Scan the data below and pick out the lines containing the word "gate".

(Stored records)
..............................
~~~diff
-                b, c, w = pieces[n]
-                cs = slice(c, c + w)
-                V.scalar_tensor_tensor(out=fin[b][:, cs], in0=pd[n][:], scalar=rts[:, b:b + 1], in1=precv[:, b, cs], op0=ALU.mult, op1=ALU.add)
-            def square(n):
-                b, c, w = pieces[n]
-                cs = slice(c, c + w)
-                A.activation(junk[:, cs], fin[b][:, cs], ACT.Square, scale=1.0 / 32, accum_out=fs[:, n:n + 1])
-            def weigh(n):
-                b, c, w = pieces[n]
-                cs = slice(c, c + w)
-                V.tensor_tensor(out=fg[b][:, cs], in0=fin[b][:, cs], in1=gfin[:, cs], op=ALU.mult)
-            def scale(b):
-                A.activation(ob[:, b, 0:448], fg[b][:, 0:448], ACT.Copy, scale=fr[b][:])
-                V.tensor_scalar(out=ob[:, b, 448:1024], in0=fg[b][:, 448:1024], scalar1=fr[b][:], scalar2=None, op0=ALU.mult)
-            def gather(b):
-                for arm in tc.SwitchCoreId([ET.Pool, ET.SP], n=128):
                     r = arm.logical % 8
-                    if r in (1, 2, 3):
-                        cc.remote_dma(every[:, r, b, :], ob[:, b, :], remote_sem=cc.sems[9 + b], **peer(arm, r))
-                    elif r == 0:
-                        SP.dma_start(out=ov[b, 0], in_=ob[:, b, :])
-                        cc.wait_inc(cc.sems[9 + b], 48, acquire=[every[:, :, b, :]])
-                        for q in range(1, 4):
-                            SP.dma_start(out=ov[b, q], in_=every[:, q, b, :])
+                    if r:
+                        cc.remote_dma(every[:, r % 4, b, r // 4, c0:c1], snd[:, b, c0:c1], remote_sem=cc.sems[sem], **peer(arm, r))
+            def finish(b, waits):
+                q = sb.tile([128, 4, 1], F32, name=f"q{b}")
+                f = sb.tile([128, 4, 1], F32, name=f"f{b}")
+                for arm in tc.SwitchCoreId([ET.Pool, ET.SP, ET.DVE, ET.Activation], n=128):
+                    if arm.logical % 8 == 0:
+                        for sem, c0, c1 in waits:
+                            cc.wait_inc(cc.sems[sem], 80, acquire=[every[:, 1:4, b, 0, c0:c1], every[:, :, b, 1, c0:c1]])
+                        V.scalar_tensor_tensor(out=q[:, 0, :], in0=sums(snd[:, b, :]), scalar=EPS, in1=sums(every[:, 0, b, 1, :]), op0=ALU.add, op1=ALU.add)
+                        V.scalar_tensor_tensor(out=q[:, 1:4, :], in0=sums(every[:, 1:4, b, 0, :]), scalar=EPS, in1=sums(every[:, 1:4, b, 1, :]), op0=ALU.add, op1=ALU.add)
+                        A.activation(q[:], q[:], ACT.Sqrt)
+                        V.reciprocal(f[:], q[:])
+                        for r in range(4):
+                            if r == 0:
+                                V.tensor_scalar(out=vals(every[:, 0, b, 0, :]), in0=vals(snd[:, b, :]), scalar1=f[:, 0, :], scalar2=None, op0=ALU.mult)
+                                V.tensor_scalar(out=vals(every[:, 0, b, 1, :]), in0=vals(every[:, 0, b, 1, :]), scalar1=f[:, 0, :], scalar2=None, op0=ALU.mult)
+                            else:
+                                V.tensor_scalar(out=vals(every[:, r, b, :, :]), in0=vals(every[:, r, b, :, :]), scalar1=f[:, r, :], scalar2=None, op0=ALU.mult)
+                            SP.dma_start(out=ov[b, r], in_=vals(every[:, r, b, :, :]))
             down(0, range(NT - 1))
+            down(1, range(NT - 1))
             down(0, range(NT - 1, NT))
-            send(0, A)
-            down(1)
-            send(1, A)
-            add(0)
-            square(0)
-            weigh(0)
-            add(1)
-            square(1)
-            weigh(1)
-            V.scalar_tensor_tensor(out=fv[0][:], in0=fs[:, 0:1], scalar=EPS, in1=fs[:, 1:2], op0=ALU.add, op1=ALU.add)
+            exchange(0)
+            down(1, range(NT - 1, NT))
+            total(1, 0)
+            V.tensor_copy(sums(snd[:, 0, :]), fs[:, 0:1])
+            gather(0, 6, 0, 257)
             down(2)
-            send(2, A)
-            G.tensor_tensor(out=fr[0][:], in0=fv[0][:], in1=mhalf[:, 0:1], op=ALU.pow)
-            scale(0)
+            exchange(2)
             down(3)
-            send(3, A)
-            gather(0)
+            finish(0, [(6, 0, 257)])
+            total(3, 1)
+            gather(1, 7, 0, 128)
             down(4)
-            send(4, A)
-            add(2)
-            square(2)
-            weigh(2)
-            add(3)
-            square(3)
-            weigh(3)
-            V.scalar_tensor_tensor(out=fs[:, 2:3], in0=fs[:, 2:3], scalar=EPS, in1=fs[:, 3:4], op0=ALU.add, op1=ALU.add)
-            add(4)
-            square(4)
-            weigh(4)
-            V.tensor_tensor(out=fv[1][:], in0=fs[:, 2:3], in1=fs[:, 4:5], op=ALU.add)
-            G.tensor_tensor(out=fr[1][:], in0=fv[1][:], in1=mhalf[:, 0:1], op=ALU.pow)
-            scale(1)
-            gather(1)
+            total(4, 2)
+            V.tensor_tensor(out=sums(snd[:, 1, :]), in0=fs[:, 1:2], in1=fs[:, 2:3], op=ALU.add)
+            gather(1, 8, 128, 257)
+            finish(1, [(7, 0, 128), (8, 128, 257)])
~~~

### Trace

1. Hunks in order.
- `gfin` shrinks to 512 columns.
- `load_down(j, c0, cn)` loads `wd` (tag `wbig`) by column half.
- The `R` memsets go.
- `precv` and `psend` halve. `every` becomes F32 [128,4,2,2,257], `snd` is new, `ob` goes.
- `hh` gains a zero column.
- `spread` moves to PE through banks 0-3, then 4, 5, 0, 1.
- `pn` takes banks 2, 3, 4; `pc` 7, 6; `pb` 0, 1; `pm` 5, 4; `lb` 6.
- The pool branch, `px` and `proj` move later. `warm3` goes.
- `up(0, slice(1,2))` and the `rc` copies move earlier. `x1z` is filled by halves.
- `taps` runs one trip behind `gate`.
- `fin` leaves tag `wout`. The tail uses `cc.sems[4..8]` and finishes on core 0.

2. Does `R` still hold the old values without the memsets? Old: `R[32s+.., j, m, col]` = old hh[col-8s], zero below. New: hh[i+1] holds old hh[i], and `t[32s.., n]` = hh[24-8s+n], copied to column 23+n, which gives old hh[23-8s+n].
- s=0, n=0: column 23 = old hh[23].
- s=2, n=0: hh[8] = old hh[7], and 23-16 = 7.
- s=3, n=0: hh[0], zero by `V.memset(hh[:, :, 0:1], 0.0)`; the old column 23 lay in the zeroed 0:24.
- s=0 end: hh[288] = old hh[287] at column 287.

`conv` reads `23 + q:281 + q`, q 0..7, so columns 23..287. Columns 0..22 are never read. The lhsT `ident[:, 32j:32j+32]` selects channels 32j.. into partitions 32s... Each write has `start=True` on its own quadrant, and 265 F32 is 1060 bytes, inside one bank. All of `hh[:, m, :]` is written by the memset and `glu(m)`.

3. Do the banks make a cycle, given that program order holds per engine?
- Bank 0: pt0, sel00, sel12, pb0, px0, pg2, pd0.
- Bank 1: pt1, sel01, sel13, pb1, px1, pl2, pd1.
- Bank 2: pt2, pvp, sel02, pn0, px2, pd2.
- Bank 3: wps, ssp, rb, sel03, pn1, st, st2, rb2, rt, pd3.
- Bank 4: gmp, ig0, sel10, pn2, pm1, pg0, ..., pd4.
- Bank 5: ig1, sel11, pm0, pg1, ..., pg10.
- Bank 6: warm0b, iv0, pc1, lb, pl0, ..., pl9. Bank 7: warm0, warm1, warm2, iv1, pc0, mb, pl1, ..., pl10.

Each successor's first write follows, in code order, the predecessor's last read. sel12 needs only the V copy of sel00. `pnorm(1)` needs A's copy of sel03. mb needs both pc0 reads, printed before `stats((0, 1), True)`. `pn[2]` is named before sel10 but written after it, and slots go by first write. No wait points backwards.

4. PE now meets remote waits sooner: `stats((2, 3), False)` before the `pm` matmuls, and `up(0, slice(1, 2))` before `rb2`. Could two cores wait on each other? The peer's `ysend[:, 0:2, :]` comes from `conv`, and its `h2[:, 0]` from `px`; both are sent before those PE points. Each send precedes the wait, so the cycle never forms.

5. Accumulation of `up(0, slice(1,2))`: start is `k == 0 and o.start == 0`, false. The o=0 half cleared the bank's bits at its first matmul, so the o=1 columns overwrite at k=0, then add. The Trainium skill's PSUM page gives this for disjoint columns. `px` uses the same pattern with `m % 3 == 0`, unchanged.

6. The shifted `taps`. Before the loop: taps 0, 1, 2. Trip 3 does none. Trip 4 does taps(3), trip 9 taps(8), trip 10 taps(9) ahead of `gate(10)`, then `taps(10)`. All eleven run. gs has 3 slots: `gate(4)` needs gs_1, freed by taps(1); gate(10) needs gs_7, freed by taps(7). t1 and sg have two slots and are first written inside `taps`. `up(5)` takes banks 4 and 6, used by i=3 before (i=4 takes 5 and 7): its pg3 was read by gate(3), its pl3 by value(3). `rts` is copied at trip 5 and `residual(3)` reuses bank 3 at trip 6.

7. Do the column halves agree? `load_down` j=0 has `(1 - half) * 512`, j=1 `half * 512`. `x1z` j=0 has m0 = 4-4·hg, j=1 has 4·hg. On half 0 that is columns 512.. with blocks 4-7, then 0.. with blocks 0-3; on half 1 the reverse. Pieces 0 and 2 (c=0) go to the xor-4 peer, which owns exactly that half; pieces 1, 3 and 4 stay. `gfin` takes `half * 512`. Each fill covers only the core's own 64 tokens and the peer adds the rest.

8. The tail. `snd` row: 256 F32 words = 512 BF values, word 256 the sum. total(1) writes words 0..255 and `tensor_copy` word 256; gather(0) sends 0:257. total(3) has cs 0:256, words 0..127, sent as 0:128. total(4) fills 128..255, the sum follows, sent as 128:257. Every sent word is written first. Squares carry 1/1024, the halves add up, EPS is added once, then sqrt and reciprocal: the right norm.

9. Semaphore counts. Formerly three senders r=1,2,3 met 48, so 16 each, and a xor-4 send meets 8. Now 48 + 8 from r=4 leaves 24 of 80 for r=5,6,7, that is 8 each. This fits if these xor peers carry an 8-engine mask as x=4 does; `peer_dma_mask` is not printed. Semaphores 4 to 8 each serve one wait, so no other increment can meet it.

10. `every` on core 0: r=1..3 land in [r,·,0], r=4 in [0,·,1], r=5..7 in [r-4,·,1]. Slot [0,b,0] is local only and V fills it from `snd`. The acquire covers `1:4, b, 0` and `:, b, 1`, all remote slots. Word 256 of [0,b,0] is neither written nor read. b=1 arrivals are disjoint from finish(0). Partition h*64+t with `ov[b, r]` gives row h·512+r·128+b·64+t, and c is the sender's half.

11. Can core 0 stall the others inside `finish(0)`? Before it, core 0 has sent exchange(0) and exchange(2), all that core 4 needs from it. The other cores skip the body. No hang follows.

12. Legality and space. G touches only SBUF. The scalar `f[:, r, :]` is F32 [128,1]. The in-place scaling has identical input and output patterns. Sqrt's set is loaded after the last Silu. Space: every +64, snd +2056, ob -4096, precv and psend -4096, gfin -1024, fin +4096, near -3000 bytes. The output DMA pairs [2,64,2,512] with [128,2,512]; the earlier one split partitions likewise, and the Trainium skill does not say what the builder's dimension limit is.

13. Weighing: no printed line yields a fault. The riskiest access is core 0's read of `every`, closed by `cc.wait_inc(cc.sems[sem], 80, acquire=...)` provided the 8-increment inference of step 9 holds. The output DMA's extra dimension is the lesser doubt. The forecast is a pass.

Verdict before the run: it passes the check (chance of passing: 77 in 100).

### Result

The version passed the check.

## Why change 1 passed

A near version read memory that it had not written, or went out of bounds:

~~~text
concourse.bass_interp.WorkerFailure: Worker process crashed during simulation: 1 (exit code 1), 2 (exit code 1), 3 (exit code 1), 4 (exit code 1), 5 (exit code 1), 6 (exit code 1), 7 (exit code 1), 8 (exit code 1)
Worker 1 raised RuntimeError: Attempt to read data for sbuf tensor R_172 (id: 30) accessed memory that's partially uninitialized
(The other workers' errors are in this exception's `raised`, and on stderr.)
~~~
..............................
▶ Worked solution:
- `taps` runs one trip behind `gate`.
6. The shifted `taps`. Before the loop: taps 0, 1, 2. Trip 3 does none. Trip 4 does taps(3), trip 9 taps(8), trip 10 taps(9) ahead of `gate(10)`, then `taps(10)`. All eleven run. gs has 3 slots: `gate(4)` needs gs_1, freed by taps(1); gate(10) needs gs_7, freed by taps(7). t1 and sg have two slots and are first written inside `taps`. `up(5)` takes banks 4 and 6, used by i=3 before (i=4 takes 5 and 7): its pg3 was read by gate(3), its pl3 by value(3). `rts` is copied at trip 5 and `residual(3)` reuses bank 3 at trip 6.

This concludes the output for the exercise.